──────── DATASET EXTRACT
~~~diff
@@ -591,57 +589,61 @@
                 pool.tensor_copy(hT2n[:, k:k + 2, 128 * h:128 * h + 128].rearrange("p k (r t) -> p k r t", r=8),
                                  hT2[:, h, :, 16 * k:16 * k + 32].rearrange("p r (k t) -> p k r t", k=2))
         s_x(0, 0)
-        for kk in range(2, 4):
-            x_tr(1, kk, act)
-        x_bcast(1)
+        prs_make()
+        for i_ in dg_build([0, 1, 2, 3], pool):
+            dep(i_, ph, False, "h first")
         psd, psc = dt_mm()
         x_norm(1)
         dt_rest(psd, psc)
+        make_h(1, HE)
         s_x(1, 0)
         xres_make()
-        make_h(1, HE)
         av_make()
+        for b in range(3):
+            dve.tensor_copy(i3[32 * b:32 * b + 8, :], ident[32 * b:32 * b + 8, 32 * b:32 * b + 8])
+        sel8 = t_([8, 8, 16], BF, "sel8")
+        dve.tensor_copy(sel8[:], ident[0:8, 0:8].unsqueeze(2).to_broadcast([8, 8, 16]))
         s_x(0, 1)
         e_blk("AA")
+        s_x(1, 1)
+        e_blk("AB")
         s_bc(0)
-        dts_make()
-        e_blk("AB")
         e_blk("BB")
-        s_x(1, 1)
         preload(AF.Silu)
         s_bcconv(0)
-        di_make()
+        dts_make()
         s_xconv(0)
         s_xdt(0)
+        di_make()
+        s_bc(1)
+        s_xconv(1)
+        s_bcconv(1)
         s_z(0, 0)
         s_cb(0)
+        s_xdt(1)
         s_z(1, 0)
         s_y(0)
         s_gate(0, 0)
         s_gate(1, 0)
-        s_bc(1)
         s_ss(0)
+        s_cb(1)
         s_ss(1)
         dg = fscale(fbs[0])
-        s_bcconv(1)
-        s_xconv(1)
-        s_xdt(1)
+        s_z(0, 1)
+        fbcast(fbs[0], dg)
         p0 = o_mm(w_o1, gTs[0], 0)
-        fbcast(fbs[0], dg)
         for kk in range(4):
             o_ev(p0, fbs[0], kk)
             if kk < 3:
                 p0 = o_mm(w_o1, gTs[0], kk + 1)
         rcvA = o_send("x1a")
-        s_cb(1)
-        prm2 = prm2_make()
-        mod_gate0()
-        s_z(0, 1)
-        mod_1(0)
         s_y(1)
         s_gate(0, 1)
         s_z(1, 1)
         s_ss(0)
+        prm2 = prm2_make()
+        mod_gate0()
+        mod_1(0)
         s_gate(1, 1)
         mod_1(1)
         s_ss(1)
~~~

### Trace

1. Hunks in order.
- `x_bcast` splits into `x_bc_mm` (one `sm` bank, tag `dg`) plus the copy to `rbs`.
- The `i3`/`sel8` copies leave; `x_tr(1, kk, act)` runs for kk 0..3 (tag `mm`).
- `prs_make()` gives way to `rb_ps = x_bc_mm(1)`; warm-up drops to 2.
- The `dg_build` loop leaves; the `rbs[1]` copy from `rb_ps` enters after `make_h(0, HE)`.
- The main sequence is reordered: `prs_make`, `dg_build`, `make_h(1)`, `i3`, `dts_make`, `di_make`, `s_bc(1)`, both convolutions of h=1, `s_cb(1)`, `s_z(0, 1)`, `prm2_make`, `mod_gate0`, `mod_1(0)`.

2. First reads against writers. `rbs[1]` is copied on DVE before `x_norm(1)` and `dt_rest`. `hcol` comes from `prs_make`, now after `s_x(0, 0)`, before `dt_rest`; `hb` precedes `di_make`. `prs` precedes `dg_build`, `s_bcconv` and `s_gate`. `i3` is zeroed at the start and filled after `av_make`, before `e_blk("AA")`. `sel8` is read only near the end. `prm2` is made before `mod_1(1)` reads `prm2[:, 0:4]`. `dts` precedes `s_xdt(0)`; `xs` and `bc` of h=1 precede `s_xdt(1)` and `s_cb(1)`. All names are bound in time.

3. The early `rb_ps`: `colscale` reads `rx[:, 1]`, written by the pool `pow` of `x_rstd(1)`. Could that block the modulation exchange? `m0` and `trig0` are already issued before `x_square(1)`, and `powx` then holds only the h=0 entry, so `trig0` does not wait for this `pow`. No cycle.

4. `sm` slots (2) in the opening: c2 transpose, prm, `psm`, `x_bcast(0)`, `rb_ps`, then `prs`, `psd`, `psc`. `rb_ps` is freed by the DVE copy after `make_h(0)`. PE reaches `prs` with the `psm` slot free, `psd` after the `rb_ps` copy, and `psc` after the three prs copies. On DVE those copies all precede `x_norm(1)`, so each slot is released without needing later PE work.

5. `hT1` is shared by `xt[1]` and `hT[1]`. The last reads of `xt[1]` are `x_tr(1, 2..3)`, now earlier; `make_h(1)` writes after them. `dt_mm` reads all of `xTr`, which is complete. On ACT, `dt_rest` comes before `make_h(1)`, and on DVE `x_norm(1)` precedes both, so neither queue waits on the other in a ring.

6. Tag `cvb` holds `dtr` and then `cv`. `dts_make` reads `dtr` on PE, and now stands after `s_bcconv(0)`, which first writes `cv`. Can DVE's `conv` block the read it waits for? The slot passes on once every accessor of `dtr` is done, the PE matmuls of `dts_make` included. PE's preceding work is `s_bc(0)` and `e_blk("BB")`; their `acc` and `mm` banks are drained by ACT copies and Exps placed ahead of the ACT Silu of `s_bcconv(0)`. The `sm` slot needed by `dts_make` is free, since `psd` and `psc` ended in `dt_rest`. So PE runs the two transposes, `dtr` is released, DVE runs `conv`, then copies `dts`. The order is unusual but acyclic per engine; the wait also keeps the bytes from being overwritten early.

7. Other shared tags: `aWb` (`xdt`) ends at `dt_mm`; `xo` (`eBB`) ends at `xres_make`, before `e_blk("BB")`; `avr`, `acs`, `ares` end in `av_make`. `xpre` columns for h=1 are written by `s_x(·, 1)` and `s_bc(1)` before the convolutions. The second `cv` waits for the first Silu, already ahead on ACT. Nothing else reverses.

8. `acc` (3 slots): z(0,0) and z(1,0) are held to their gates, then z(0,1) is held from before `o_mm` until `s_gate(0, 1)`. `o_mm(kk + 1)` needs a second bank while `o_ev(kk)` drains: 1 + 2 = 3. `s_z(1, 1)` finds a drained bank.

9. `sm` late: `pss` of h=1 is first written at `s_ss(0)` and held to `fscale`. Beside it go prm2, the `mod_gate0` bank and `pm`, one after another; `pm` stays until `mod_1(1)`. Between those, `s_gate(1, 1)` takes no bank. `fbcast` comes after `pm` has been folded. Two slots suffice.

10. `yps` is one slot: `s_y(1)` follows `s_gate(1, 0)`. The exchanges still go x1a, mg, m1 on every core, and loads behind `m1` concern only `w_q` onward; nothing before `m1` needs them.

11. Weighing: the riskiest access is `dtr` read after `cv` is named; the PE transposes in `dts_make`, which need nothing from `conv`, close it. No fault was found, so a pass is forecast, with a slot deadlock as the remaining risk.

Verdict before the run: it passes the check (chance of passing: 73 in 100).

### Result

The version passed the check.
────────────────
■ TASK TO CARRY OUT
For each line of the data that has the word "those", report that line.

■ ANSWER SECTION
4. `sm` slots (2) in the opening: c2 transpose, prm, `psm`, `x_bcast(0)`, `rb_ps`, then `prs`, `psd`, `psc`. `rb_ps` is freed by the DVE copy after `make_h(0)`. PE reaches `prs` with the `psm` slot free, `psd` after the `rb_ps` copy, and `psc` after the three prs copies. On DVE those copies all precede `x_norm(1)`, so each slot is released without needing later PE work.
9. `sm` late: `pss` of h=1 is first written at `s_ss(0)` and held to `fscale`. Beside it go prm2, the `mod_gate0` bank and `pm`, one after another; `pm` stays until `mod_1(1)`. Between those, `s_gate(1, 1)` takes no bank. `fbcast` comes after `pm` has been folded. Two slots suffice.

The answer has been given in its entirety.